BEGIN Records to use
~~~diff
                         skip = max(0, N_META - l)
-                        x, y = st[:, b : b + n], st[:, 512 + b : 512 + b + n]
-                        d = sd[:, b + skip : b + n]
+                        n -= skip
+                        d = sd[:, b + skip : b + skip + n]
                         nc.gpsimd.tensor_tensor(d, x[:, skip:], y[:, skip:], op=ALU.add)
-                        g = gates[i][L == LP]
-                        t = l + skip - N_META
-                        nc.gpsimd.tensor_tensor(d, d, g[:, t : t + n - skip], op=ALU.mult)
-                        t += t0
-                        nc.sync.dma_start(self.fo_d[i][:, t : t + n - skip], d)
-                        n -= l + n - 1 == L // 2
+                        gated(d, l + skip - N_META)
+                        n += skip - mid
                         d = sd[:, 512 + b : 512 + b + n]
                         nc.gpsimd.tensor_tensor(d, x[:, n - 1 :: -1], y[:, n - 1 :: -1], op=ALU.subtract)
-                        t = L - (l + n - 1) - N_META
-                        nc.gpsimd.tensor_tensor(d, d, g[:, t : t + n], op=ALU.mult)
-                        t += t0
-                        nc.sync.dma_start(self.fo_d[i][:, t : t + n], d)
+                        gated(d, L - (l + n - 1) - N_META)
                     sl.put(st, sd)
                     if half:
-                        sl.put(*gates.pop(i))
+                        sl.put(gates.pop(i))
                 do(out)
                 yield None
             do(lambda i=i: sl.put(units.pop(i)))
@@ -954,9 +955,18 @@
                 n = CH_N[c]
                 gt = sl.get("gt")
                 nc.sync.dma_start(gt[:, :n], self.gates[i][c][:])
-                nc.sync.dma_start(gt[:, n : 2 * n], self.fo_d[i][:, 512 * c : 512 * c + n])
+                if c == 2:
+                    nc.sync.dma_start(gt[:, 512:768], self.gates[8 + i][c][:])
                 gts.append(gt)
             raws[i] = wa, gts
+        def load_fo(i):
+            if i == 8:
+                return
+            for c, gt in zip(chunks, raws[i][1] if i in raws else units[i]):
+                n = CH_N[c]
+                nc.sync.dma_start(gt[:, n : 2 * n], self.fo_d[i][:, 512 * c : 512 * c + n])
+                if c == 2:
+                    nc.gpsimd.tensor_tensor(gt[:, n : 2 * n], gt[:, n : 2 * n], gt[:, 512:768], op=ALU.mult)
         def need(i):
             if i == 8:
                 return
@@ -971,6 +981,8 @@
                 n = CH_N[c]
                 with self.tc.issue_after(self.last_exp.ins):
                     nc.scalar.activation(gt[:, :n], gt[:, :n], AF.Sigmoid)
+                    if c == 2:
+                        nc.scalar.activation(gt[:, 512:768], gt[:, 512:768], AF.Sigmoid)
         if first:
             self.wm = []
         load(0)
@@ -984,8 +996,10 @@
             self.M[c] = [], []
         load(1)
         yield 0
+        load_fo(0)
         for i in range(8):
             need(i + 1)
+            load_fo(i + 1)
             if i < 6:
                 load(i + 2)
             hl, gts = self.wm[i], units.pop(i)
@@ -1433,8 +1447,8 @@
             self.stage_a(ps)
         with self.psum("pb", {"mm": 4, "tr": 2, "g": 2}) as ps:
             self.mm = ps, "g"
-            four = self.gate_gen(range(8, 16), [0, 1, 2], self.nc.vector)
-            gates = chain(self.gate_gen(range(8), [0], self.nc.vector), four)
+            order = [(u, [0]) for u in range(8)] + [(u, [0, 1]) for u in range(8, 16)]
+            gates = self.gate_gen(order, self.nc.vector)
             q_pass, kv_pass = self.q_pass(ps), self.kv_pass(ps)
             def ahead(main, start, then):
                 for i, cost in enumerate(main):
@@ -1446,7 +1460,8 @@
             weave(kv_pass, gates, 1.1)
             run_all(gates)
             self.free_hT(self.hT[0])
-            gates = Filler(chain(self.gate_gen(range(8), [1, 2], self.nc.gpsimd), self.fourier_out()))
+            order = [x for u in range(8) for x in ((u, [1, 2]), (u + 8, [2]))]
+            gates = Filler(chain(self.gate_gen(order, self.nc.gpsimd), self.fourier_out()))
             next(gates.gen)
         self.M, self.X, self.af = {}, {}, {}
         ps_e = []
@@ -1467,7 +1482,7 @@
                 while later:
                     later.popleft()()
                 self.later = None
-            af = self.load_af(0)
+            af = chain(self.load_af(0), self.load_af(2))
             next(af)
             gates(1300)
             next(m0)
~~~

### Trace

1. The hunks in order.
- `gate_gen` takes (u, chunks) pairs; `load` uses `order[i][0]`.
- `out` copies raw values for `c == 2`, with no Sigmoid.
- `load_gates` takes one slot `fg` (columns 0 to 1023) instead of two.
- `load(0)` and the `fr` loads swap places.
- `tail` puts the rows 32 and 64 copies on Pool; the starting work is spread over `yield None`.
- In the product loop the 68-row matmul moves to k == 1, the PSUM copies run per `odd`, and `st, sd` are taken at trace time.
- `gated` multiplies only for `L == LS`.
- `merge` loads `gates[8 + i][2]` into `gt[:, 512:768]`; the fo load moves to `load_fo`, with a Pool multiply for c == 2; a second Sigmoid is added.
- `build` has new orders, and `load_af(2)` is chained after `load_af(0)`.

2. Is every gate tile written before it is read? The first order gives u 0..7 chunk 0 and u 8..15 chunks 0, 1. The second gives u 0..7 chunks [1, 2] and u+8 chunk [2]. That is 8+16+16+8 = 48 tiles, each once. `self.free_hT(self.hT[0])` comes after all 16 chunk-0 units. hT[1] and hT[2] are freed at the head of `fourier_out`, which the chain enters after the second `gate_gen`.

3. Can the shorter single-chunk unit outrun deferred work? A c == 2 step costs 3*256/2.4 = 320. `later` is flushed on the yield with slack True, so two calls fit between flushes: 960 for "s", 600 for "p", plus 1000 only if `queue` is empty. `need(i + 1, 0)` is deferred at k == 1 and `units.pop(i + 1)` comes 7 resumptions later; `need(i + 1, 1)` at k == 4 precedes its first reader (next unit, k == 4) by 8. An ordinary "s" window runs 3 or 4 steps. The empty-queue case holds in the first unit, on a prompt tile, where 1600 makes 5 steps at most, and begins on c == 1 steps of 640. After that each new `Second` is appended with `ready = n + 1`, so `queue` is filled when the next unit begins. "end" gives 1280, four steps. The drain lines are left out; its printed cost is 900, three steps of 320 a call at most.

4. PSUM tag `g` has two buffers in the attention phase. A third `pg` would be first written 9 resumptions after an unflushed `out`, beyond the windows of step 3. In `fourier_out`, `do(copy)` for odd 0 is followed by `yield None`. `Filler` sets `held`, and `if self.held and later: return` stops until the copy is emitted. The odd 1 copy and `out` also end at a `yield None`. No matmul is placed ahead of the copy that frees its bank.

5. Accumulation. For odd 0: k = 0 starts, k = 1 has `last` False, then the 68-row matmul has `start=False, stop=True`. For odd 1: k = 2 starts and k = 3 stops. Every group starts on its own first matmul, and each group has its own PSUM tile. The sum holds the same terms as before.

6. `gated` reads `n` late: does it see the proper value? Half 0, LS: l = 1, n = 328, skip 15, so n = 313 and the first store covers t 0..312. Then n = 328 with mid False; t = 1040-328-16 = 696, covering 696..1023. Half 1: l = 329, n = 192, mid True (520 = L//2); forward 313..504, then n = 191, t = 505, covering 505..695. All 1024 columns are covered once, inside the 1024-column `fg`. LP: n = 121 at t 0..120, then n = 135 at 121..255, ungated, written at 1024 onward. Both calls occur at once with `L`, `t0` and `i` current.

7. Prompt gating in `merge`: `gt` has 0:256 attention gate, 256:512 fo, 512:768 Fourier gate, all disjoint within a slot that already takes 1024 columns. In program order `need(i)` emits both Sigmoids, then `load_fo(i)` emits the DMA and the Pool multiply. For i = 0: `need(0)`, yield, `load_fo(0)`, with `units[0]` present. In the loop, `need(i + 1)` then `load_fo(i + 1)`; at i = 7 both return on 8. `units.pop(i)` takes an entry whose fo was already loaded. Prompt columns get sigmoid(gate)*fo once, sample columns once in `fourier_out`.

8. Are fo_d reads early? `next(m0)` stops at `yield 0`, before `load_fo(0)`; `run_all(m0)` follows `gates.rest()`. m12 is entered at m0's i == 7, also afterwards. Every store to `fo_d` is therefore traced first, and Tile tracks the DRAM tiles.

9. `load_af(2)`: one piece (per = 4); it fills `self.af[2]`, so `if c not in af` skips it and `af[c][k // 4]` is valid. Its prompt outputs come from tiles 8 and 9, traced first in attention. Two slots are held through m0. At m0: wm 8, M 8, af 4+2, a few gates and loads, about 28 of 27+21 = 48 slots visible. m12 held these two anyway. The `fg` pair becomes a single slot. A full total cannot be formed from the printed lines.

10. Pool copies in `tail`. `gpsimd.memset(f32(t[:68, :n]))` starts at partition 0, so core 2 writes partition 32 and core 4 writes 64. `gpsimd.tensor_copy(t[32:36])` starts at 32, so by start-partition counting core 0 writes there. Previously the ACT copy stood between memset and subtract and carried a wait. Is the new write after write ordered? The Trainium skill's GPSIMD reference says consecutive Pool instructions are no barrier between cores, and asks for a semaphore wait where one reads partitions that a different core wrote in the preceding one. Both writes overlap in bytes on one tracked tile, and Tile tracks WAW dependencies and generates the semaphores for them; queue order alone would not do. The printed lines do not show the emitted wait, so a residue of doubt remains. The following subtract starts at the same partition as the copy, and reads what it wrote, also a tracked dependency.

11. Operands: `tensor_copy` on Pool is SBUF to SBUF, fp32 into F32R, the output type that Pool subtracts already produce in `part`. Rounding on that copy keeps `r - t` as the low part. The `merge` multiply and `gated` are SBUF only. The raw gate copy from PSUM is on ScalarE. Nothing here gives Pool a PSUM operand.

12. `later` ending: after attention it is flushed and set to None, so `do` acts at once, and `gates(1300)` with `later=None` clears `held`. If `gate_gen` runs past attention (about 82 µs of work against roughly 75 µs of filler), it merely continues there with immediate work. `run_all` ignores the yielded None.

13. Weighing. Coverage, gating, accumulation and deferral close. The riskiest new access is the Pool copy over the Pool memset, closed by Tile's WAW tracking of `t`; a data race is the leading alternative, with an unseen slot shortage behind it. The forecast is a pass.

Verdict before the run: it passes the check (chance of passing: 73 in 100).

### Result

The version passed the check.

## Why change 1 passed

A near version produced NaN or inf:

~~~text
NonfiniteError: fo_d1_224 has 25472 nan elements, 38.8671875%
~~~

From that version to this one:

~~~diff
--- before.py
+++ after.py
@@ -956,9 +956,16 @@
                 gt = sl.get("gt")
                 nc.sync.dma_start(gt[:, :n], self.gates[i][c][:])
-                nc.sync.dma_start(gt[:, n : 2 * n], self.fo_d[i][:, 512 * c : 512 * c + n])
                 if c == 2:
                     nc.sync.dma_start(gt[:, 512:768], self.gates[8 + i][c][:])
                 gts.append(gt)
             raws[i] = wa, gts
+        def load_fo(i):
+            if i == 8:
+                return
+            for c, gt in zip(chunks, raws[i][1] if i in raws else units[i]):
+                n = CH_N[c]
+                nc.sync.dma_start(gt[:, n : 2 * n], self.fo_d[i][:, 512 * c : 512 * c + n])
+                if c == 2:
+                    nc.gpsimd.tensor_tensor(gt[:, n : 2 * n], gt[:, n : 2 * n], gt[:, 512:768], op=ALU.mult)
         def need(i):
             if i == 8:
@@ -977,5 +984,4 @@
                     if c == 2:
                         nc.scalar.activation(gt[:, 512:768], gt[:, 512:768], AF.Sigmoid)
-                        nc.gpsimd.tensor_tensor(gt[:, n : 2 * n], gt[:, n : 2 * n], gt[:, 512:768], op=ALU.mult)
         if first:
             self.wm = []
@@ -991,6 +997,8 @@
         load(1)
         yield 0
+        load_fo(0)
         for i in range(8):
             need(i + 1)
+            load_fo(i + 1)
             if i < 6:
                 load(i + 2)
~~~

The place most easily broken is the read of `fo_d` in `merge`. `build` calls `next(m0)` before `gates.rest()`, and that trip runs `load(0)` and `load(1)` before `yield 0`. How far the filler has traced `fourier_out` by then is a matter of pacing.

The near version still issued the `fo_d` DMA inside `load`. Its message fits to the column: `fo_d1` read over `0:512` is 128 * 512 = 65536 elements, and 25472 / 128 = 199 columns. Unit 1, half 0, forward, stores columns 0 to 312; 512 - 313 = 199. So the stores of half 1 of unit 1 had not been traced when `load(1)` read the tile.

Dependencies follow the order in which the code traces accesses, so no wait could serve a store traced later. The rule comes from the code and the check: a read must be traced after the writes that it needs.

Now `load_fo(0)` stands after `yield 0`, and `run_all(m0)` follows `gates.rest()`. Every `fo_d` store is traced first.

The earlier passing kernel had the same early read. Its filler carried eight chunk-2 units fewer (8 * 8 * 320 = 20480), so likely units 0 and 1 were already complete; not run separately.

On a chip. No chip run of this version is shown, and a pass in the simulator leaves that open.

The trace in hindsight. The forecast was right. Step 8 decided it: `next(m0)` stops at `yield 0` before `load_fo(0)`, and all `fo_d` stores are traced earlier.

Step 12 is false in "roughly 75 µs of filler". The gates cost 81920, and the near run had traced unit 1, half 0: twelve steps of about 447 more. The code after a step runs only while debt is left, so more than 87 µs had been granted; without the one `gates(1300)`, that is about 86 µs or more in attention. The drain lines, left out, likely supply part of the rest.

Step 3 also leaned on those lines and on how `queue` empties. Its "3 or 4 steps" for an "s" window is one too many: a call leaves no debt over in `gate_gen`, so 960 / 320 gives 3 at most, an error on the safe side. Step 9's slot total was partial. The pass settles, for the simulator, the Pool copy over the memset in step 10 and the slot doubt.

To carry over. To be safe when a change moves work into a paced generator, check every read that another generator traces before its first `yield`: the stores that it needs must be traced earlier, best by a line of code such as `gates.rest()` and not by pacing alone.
END Records to use
*Problem to work on*. Across the data above, count the lines that include the word "held", and respond with the number alone.

*Task answer*. 3